* **HOW TO COMPLETE THIS TASK**: Once the line containing "- Hunk 1: the" is found in the records below, return it and each following line exactly, up to and including the line containing "4. Does the", and nothing else.

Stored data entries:
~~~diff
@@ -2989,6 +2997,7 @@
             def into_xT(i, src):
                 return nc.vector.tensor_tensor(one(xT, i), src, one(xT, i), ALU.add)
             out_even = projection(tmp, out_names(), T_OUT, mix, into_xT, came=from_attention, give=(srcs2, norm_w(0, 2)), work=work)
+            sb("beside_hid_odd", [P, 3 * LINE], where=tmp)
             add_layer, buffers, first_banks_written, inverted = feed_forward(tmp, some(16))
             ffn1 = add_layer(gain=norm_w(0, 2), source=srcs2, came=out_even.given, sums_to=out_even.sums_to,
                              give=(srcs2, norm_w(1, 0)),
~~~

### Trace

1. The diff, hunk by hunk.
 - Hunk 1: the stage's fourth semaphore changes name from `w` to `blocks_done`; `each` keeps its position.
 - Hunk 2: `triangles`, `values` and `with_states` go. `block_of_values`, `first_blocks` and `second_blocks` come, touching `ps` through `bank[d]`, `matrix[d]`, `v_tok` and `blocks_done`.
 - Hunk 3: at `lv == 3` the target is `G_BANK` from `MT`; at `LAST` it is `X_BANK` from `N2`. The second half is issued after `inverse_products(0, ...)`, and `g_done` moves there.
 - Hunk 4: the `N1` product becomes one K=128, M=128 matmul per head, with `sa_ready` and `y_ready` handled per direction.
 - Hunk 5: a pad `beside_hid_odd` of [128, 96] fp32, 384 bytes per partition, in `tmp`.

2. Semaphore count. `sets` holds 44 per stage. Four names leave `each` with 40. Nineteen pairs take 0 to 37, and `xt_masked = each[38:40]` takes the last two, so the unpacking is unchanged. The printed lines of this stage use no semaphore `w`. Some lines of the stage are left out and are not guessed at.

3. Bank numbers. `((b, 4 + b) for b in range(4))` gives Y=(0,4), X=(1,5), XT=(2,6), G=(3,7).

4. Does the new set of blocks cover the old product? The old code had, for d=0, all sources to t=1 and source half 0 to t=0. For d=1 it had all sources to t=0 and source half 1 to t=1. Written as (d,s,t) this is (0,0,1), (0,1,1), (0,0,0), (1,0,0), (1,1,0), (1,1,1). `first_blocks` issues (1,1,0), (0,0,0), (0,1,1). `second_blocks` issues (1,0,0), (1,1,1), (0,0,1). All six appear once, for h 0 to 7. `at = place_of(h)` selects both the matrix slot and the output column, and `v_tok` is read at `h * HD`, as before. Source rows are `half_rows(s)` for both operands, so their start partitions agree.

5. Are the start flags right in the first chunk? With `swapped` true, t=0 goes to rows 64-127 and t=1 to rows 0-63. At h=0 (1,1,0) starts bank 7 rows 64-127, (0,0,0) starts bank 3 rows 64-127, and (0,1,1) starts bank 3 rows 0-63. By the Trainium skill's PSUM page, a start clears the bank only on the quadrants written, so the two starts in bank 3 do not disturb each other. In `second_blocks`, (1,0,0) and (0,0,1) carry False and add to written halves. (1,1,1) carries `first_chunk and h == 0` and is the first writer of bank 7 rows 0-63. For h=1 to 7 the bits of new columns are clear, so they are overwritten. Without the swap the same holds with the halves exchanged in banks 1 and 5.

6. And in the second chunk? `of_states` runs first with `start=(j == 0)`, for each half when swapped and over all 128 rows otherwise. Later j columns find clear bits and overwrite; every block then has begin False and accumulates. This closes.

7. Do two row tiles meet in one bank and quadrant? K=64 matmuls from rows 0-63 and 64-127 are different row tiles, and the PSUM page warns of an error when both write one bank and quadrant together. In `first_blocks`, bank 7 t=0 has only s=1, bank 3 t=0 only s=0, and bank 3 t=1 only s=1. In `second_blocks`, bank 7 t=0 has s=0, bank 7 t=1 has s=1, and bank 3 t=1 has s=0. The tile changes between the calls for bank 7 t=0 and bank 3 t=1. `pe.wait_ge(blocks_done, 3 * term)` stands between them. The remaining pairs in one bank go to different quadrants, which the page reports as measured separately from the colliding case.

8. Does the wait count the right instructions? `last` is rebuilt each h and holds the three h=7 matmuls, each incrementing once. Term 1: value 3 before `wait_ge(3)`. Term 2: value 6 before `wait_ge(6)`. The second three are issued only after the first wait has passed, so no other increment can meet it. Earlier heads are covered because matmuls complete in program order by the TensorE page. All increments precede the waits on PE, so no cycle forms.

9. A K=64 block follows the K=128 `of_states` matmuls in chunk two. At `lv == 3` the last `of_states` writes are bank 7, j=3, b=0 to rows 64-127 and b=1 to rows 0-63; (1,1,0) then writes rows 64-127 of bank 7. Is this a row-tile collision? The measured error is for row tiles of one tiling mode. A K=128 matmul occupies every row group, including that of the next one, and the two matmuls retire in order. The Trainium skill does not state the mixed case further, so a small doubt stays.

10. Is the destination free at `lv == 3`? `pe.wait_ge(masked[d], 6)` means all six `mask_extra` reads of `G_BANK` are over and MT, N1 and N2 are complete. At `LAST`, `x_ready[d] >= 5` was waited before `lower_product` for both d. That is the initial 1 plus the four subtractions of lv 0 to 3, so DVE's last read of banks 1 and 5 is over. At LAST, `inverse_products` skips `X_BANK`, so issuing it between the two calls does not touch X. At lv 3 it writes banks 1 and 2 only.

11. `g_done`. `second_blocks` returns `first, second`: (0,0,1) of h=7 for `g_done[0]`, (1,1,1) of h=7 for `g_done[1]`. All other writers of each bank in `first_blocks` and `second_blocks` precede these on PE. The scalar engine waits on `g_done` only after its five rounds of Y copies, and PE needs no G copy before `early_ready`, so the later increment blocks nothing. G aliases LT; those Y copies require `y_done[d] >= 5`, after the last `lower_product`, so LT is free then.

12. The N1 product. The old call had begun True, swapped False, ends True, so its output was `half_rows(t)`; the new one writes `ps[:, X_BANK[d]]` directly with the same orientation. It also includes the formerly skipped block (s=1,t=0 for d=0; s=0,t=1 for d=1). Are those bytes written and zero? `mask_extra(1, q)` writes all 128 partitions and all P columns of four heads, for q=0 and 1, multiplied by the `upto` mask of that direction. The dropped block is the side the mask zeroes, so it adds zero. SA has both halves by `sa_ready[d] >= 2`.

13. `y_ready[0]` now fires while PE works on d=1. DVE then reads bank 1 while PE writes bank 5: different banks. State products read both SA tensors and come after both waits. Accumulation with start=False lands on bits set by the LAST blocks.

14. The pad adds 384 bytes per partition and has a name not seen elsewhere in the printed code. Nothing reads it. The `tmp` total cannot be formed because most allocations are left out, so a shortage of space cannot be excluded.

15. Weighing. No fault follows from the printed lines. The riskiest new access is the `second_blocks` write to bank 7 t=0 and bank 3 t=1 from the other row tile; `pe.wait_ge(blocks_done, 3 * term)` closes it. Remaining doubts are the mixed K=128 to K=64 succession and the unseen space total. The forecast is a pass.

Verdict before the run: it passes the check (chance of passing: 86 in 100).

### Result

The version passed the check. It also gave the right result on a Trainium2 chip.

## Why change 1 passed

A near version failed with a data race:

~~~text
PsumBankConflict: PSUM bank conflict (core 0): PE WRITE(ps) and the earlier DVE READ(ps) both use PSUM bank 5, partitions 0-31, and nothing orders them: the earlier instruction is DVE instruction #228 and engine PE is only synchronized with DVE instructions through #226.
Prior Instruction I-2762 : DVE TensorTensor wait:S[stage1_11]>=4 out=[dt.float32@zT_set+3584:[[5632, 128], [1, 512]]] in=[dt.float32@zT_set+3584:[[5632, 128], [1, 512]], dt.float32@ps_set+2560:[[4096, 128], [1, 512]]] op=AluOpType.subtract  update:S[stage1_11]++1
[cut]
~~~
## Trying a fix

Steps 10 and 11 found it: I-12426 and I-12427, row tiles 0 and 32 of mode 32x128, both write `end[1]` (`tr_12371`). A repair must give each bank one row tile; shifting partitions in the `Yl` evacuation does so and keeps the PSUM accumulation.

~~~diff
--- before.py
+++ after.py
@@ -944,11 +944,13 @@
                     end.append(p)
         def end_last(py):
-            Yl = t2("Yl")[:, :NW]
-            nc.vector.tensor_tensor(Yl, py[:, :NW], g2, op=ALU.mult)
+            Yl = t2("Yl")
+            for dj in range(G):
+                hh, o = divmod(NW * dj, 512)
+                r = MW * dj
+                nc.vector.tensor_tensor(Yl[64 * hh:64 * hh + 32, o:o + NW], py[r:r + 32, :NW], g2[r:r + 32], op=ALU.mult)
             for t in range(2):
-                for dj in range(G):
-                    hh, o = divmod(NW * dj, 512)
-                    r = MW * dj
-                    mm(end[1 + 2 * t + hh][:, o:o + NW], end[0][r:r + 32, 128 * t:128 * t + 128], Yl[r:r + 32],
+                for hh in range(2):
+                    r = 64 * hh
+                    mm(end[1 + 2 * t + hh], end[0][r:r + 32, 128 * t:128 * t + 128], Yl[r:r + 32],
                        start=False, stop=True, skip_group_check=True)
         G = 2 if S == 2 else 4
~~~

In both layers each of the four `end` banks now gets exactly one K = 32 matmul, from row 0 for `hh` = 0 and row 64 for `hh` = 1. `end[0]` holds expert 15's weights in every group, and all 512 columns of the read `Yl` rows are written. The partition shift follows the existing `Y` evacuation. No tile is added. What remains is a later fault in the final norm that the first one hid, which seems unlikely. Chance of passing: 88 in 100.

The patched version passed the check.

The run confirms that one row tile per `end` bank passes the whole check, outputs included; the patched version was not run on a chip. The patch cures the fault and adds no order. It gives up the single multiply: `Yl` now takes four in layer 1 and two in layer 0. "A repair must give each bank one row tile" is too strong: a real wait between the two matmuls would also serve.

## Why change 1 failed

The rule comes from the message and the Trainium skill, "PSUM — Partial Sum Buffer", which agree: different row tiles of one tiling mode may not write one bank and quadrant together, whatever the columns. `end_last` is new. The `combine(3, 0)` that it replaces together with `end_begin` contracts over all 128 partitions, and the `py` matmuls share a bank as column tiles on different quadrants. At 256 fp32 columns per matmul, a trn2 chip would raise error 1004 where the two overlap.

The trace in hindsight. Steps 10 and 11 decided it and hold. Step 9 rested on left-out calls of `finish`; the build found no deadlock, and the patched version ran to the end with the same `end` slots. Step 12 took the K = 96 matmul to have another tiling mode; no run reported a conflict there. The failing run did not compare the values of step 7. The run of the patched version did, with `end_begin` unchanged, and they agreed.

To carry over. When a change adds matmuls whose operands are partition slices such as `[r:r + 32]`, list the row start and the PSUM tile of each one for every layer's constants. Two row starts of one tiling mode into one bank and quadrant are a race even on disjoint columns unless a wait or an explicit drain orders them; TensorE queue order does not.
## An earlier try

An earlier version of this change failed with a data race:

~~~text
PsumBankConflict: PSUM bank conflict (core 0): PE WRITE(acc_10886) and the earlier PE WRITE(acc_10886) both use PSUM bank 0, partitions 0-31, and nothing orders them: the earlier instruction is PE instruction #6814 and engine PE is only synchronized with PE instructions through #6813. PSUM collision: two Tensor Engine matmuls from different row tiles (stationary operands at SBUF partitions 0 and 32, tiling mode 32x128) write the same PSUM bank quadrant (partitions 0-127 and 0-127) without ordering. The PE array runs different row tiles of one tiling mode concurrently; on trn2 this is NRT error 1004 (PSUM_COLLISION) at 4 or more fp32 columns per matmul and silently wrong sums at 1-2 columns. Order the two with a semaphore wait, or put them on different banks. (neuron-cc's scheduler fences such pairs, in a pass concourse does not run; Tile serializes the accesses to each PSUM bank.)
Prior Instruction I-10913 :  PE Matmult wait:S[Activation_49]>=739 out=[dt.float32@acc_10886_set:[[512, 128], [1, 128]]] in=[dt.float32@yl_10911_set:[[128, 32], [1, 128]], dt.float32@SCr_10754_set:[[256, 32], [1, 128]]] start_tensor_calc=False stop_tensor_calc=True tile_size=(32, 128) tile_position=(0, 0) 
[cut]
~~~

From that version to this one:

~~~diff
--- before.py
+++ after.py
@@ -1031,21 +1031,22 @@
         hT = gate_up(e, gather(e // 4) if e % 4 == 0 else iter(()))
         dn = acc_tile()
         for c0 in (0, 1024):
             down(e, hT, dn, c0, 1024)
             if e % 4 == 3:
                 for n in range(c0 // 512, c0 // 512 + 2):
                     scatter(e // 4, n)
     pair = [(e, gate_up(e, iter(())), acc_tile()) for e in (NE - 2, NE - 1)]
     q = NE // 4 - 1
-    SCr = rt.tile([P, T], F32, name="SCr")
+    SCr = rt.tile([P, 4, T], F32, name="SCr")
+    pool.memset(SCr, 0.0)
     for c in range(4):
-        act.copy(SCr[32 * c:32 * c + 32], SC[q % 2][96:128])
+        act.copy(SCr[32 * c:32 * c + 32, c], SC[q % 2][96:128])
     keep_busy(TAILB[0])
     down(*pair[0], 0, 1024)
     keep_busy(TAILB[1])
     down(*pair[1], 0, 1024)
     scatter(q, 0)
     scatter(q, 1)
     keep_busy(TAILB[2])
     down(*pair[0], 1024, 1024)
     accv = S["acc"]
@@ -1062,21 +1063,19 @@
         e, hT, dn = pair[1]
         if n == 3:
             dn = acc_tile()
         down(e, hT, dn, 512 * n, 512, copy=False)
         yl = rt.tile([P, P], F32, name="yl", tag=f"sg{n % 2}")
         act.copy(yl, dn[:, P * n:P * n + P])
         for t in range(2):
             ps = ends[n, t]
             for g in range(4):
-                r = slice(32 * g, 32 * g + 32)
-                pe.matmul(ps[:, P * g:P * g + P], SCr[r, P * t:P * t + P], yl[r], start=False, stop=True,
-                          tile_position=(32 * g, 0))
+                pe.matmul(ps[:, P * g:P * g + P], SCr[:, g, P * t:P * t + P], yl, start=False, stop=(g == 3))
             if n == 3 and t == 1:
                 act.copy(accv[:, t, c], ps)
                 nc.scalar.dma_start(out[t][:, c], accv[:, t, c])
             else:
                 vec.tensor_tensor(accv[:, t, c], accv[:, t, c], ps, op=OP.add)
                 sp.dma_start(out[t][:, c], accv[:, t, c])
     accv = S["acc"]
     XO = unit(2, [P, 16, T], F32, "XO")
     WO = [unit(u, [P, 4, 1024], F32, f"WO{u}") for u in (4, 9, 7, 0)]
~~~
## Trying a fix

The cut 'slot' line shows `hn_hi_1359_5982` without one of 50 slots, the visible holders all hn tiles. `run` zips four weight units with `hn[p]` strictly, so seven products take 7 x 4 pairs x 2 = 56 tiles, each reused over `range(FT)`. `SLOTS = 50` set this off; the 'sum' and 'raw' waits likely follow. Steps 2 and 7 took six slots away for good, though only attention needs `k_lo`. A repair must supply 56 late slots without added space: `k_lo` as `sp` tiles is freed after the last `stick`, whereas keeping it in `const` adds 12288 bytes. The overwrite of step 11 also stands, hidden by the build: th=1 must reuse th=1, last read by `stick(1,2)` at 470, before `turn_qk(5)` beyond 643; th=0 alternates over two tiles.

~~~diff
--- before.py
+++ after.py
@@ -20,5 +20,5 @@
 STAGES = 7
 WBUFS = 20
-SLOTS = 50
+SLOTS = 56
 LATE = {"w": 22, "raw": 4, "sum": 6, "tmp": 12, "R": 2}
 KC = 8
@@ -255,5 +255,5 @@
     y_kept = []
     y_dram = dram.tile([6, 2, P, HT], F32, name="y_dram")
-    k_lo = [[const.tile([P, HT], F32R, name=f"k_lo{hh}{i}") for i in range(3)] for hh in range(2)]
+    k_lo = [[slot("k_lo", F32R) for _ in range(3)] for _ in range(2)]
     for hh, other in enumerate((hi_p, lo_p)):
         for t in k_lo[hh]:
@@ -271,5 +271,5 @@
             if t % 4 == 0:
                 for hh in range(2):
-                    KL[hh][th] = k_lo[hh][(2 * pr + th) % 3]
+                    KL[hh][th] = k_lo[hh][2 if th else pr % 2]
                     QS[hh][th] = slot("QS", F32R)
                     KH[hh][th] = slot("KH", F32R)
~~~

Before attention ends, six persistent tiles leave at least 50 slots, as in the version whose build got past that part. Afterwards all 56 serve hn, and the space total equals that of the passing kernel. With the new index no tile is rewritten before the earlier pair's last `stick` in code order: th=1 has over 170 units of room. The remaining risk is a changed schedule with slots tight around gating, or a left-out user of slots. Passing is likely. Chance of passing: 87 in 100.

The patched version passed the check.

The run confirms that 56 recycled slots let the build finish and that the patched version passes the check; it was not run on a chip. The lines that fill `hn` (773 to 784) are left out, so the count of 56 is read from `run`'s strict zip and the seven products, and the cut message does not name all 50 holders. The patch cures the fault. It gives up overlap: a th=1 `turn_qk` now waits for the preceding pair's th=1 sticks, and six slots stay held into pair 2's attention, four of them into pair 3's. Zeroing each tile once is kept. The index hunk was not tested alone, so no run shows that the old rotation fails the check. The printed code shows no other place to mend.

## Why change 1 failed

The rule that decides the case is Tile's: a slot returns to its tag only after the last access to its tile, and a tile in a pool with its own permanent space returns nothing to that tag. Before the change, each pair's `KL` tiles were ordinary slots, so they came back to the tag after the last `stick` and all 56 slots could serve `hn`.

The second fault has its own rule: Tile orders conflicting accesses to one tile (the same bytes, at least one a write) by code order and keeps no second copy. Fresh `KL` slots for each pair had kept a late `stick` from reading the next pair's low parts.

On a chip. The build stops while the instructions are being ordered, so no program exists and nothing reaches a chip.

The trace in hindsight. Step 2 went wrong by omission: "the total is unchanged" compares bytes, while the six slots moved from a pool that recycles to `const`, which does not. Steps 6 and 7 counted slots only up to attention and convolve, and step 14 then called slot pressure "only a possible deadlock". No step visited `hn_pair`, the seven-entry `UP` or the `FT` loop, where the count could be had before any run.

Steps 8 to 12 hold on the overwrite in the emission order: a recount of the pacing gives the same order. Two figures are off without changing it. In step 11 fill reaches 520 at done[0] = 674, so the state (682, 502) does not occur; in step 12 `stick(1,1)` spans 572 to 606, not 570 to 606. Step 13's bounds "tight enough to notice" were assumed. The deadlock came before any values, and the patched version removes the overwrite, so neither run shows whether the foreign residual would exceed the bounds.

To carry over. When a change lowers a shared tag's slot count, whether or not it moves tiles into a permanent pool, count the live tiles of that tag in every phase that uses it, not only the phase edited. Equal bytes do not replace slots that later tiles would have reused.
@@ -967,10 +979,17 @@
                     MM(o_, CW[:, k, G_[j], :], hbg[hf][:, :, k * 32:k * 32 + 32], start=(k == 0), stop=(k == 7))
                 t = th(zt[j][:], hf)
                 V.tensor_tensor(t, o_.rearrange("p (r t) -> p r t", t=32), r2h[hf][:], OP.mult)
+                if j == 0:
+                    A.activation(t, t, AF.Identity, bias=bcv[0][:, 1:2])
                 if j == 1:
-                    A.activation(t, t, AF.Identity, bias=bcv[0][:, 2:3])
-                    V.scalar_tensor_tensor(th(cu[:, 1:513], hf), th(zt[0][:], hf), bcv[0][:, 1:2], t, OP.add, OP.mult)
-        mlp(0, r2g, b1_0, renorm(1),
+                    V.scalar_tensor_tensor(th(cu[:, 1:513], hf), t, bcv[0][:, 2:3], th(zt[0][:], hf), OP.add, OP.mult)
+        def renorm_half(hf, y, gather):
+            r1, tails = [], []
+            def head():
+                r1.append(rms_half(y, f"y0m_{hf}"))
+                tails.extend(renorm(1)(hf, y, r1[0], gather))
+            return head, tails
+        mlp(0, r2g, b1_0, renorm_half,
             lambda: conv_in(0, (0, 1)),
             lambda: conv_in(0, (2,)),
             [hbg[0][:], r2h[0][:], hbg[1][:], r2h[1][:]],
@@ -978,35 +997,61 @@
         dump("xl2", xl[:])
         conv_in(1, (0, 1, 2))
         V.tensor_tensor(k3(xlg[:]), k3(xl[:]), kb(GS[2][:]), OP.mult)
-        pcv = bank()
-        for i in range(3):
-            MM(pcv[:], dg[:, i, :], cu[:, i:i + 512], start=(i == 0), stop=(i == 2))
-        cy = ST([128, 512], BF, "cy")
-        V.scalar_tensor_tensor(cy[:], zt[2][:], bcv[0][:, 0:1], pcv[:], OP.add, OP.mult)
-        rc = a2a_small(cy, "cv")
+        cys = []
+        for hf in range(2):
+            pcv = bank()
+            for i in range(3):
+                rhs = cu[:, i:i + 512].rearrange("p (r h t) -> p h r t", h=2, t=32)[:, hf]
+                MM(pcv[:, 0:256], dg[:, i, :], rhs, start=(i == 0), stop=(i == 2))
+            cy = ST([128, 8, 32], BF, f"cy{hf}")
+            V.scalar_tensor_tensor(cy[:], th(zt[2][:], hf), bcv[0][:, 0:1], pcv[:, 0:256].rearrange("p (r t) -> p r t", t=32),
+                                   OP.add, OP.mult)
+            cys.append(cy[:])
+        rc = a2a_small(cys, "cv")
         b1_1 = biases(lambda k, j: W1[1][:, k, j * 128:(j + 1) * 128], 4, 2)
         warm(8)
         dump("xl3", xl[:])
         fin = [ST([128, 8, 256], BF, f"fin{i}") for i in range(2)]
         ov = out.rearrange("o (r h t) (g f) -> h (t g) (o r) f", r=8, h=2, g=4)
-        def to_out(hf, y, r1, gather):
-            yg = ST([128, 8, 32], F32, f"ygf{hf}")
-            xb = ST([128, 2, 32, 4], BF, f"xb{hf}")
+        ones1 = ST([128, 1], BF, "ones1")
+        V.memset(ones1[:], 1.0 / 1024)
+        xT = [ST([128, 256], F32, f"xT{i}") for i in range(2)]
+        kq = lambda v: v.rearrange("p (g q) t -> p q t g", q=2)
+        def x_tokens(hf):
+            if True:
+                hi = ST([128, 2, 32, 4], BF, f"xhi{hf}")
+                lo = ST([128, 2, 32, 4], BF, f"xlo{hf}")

* **WRITTEN ANSWER**:
 - Hunk 1: the stage's fourth semaphore changes name from `w` to `blocks_done`; `each` keeps its position.
 - Hunk 2: `triangles`, `values` and `with_states` go. `block_of_values`, `first_blocks` and `second_blocks` come, touching `ps` through `bank[d]`, `matrix[d]`, `v_tok` and `blocks_done`.
 - Hunk 3: at `lv == 3` the target is `G_BANK` from `MT`; at `LAST` it is `X_BANK` from `N2`. The second half is issued after `inverse_products(0, ...)`, and `g_done` moves there.
 - Hunk 4: the `N1` product becomes one K=128, M=128 matmul per head, with `sa_ready` and `y_ready` handled per direction.
 - Hunk 5: a pad `beside_hid_odd` of [128, 96] fp32, 384 bytes per partition, in `tmp`.

2. Semaphore count. `sets` holds 44 per stage. Four names leave `each` with 40. Nineteen pairs take 0 to 37, and `xt_masked = each[38:40]` takes the last two, so the unpacking is unchanged. The printed lines of this stage use no semaphore `w`. Some lines of the stage are left out and are not guessed at.

3. Bank numbers. `((b, 4 + b) for b in range(4))` gives Y=(0,4), X=(1,5), XT=(2,6), G=(3,7).

4. Does the new set of blocks cover the old product? The old code had, for d=0, all sources to t=1 and source half 0 to t=0. For d=1 it had all sources to t=0 and source half 1 to t=1. Written as (d,s,t) this is (0,0,1), (0,1,1), (0,0,0), (1,0,0), (1,1,0), (1,1,1). `first_blocks` issues (1,1,0), (0,0,0), (0,1,1). `second_blocks` issues (1,0,0), (1,1,1), (0,0,1). All six appear once, for h 0 to 7. `at = place_of(h)` selects both the matrix slot and the output column, and `v_tok` is read at `h * HD`, as before. Source rows are `half_rows(s)` for both operands, so their start partitions agree.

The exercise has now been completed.